PROBLEM DESCRIPTION: Work through the entries below and show every line in which "True" is found.

DATA RECORDS:
--
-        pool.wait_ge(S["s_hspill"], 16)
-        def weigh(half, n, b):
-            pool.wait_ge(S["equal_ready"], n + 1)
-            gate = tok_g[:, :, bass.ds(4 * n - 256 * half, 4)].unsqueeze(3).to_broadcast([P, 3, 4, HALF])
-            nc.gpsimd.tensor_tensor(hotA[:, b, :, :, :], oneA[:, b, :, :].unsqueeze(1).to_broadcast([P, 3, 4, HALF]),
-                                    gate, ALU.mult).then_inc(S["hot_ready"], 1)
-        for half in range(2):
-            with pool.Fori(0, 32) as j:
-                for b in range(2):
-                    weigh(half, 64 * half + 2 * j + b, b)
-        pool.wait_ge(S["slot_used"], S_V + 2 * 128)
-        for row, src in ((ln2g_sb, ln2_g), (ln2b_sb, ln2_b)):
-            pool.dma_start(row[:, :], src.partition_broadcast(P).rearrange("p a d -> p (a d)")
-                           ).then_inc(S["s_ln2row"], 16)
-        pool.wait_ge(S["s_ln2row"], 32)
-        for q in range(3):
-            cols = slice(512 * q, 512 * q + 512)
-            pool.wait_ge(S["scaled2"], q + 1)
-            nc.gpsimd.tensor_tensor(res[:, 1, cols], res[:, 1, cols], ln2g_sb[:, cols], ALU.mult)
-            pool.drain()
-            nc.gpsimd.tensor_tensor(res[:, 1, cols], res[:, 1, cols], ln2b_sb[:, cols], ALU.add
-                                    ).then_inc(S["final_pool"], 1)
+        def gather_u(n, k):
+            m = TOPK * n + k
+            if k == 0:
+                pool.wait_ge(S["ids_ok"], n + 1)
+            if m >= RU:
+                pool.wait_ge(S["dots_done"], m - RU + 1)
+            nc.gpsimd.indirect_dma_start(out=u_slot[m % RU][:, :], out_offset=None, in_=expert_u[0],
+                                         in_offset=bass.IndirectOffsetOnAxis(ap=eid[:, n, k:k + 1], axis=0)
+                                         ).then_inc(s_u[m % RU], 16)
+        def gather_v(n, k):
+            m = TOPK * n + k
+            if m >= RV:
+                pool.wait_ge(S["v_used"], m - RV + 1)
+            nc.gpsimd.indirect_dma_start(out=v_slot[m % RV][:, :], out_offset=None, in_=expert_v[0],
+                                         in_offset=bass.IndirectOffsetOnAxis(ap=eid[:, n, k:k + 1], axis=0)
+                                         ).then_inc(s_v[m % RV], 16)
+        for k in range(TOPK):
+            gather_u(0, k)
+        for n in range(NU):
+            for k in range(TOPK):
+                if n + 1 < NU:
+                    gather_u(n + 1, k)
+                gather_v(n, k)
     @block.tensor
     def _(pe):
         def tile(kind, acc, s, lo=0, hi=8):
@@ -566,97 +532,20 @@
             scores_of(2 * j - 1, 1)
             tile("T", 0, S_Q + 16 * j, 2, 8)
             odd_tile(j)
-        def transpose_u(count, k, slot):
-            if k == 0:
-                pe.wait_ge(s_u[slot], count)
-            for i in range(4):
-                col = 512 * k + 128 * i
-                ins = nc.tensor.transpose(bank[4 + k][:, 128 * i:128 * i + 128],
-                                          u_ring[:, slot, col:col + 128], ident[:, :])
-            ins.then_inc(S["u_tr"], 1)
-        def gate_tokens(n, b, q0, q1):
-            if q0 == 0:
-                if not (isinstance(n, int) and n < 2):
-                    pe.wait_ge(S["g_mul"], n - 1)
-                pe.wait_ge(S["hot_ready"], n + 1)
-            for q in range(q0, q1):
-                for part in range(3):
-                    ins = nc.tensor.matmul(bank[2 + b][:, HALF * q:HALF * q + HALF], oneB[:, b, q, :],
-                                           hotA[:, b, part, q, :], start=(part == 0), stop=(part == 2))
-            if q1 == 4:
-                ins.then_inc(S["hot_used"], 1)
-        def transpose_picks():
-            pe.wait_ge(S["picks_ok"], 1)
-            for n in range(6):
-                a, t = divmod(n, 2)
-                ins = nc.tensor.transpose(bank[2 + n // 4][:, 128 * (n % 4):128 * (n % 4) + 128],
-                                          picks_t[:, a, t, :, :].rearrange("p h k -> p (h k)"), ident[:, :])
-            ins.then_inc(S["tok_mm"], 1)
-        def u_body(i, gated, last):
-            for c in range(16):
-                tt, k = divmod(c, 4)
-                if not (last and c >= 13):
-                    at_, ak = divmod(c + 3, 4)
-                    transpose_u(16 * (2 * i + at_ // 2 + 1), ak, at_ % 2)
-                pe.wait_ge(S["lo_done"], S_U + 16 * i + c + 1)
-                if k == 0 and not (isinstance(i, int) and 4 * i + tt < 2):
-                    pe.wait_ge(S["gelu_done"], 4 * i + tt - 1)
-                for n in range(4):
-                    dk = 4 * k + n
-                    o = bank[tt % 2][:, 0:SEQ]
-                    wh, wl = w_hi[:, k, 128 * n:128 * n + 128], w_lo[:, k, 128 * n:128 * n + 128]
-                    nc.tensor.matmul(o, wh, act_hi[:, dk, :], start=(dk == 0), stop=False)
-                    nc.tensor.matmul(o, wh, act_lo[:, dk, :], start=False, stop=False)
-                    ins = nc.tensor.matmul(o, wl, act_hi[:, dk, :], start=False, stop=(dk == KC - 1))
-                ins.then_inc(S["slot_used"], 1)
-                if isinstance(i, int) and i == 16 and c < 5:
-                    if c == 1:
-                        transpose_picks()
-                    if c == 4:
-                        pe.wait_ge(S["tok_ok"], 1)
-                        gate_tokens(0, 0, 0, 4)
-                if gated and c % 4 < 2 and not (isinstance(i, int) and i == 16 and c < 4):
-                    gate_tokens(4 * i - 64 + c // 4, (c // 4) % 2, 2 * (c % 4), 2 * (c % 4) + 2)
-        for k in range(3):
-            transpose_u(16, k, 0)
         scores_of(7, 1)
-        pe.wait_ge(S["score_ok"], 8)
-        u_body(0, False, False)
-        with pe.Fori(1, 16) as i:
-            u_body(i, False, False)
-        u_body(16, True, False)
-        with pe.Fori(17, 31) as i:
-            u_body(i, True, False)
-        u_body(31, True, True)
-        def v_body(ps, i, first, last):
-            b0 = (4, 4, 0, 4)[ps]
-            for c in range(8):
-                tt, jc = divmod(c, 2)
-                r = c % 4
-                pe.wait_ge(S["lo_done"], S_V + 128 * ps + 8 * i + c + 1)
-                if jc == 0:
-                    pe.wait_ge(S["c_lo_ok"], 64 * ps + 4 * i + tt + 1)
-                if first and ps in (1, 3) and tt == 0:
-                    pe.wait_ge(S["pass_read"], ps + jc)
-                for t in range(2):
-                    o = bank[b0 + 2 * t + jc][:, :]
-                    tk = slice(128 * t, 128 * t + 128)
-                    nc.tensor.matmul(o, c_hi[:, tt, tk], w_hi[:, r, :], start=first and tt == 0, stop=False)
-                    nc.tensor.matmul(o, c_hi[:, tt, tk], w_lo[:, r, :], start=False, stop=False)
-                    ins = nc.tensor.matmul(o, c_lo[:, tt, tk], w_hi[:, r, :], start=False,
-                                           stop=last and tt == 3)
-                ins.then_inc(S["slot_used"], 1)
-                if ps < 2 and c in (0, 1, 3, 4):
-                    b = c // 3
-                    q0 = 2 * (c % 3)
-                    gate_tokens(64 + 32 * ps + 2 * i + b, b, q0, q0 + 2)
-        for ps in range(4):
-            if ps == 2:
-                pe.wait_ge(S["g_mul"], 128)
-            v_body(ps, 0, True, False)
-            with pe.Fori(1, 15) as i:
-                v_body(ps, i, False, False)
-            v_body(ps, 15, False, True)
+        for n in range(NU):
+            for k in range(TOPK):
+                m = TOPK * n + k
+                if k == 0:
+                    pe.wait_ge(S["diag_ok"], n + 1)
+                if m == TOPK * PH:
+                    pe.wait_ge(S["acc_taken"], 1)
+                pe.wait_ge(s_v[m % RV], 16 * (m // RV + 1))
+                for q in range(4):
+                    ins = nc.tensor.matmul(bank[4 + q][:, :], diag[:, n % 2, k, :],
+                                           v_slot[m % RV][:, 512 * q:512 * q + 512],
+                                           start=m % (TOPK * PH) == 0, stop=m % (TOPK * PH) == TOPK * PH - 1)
--
TASK SOLUTION:
-        u_body(16, True, False)
-            u_body(i, True, False)
-        u_body(31, True, True)
-            v_body(ps, 0, True, False)
-            v_body(ps, 15, False, True)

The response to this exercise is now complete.